◆ **Try it**:
Your job with the data below is to output exactly the lines from the one holding "in the pass." down to the one holding "waits per block", both included, and no others.

◆ **Source material**:

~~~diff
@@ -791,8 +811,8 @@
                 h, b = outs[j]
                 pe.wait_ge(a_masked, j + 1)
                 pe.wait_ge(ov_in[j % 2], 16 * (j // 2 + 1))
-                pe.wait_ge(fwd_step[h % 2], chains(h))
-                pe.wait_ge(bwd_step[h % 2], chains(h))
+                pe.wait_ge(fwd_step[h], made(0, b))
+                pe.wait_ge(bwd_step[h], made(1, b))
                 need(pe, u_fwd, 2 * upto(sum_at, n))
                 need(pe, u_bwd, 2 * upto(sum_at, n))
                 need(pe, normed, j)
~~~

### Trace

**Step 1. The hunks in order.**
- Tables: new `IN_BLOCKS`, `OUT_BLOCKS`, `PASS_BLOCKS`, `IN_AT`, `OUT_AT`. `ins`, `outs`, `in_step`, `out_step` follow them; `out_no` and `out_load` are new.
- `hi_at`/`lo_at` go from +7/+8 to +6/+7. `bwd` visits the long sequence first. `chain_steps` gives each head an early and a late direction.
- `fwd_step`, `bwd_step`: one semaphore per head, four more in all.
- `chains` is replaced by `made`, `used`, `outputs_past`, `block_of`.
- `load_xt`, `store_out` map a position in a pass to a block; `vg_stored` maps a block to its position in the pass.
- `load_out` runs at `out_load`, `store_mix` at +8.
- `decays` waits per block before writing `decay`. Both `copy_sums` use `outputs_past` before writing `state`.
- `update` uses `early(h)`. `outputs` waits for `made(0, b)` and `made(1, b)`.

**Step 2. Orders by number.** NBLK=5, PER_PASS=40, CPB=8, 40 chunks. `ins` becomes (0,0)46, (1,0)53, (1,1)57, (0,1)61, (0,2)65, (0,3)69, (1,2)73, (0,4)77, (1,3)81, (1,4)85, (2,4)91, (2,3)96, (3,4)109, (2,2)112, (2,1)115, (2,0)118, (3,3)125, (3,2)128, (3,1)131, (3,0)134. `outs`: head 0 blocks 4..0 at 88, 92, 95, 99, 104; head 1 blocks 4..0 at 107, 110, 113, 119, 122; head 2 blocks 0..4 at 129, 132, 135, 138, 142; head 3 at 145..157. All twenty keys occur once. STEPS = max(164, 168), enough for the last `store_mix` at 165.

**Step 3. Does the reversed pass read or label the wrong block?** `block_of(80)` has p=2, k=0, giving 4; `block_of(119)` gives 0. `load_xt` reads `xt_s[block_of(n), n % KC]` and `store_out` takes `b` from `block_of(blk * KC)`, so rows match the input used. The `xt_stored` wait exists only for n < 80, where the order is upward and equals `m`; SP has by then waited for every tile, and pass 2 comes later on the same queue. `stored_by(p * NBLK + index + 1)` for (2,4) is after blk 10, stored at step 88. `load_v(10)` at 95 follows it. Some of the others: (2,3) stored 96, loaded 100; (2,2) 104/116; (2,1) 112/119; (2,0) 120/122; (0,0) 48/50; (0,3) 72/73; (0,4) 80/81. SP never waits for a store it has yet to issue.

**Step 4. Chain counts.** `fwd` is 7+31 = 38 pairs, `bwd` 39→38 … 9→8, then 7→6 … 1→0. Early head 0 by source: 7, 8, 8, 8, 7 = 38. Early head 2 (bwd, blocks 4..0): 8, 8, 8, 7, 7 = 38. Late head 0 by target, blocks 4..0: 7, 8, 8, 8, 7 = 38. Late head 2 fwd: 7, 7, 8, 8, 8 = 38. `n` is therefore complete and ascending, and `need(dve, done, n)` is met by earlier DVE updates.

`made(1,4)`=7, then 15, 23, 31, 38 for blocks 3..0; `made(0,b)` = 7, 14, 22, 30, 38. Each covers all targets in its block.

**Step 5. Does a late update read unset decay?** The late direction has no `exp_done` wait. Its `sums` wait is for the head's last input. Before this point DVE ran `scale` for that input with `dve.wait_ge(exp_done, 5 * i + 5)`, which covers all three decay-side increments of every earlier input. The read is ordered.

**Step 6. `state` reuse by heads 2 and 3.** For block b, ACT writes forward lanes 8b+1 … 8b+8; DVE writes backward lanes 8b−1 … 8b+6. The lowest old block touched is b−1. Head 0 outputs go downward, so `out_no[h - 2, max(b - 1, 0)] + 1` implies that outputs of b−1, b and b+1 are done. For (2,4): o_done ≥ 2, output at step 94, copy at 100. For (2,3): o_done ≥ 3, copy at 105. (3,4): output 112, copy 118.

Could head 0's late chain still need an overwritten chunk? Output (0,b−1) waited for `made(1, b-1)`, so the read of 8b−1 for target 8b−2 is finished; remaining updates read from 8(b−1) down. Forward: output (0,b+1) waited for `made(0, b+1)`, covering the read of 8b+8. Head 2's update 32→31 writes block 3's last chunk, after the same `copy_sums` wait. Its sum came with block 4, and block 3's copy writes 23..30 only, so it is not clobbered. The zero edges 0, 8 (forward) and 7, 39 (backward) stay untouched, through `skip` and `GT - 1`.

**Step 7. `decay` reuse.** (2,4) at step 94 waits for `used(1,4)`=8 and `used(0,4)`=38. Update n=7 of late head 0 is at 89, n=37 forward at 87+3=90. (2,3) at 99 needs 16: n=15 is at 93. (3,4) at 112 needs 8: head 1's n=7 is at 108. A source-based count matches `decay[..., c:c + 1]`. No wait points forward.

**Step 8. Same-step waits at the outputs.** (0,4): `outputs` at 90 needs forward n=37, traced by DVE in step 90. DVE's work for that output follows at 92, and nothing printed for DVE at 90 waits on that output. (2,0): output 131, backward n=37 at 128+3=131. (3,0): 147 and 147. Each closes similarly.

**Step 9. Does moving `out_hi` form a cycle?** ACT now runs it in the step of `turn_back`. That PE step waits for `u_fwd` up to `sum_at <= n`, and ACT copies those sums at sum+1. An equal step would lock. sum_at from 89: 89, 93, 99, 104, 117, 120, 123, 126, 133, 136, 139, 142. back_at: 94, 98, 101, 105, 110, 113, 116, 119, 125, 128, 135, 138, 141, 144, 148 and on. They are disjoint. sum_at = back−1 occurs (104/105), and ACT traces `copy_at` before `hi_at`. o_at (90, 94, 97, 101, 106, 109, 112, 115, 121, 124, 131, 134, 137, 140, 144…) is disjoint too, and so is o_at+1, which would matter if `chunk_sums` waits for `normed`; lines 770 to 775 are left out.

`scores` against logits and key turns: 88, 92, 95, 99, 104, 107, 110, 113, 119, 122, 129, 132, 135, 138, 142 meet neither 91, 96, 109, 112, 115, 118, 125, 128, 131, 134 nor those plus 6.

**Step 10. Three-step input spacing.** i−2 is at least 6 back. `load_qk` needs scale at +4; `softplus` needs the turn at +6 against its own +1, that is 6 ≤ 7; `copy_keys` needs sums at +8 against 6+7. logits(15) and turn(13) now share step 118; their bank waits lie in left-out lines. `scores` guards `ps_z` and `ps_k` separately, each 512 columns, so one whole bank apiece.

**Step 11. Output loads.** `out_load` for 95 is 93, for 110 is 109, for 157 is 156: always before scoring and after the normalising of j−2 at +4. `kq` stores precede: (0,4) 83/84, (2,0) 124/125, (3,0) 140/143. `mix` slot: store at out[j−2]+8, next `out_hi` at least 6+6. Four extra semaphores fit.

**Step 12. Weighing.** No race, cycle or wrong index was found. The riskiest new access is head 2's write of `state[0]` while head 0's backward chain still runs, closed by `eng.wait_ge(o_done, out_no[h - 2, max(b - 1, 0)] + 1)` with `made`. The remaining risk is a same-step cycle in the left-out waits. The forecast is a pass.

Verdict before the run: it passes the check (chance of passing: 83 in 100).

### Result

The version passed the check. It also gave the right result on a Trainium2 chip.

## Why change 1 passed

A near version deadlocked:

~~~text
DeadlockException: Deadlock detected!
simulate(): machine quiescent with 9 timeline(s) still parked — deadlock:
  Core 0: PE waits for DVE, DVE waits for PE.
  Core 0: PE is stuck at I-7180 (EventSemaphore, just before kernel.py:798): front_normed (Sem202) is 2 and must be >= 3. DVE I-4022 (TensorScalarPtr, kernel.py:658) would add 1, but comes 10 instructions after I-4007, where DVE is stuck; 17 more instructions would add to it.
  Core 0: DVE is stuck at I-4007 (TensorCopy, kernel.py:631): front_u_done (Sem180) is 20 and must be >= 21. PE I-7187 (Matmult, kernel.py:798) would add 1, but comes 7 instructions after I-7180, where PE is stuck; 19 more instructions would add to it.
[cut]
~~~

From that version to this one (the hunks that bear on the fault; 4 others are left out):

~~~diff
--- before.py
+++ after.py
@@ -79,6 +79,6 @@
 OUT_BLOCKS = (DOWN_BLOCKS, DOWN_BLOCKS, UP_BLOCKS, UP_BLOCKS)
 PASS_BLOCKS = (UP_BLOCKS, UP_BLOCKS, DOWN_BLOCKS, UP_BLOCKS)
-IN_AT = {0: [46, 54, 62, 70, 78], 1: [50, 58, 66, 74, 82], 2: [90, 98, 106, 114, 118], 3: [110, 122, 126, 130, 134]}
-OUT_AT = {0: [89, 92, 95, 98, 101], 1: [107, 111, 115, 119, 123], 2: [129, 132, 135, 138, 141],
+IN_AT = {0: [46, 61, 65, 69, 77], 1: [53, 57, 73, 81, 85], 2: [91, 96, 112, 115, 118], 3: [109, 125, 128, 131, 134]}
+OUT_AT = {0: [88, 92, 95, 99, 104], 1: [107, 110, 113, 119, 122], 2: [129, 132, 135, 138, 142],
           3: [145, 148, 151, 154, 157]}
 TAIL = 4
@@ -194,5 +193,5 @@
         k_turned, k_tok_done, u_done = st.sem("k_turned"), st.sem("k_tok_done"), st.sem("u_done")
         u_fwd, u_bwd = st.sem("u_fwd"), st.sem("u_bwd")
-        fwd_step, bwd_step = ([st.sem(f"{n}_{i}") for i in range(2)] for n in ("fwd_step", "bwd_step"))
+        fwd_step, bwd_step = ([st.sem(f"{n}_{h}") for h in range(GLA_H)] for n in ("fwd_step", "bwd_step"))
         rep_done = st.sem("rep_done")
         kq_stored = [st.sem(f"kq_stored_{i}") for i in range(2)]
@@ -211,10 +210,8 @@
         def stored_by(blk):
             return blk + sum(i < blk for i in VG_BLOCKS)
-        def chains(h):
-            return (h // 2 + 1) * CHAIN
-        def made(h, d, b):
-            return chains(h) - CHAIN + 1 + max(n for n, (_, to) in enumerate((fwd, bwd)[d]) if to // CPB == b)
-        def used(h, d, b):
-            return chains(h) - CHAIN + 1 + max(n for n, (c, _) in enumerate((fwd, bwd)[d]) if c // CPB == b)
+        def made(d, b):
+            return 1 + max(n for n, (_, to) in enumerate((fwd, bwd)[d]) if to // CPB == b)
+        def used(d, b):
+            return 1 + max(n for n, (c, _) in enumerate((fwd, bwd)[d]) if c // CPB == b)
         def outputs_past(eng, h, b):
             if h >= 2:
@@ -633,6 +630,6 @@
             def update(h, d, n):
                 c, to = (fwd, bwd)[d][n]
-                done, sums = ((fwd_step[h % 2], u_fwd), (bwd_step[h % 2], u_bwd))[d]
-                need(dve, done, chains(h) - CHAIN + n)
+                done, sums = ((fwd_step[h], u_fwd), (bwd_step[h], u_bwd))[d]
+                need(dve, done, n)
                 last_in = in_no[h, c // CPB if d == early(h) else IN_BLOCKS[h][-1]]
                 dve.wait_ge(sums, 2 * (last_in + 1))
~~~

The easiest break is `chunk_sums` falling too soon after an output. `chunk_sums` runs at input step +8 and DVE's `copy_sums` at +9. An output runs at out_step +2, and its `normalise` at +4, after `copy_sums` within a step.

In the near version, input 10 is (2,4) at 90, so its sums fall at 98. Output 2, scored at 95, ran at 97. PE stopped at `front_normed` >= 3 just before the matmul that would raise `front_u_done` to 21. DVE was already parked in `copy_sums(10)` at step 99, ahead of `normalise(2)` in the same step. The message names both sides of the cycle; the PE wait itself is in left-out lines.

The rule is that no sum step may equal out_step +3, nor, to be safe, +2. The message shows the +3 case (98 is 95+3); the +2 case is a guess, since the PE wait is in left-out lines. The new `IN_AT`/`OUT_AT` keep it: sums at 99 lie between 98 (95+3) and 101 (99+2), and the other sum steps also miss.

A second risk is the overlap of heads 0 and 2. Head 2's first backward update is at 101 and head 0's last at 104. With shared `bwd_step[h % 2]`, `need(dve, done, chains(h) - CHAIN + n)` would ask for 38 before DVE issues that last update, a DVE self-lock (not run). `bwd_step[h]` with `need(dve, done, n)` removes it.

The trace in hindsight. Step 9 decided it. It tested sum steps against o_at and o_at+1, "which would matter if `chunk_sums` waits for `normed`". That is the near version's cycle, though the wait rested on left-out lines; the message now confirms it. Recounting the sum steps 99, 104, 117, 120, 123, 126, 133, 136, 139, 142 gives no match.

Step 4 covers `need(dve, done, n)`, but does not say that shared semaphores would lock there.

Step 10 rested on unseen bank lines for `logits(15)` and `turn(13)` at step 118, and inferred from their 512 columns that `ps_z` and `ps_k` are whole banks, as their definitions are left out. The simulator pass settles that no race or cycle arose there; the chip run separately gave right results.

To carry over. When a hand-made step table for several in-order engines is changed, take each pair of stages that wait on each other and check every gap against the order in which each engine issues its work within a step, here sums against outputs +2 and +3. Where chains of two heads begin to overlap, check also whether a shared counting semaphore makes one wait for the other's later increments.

◆ **Response**:
- `load_xt`, `store_out` map a position in a pass to a block; `vg_stored` maps a block to its position in the pass.
- `load_out` runs at `out_load`, `store_mix` at +8.
- `decays` waits per block before writing `decay`. Both `copy_sums` use `outputs_past` before writing `state`.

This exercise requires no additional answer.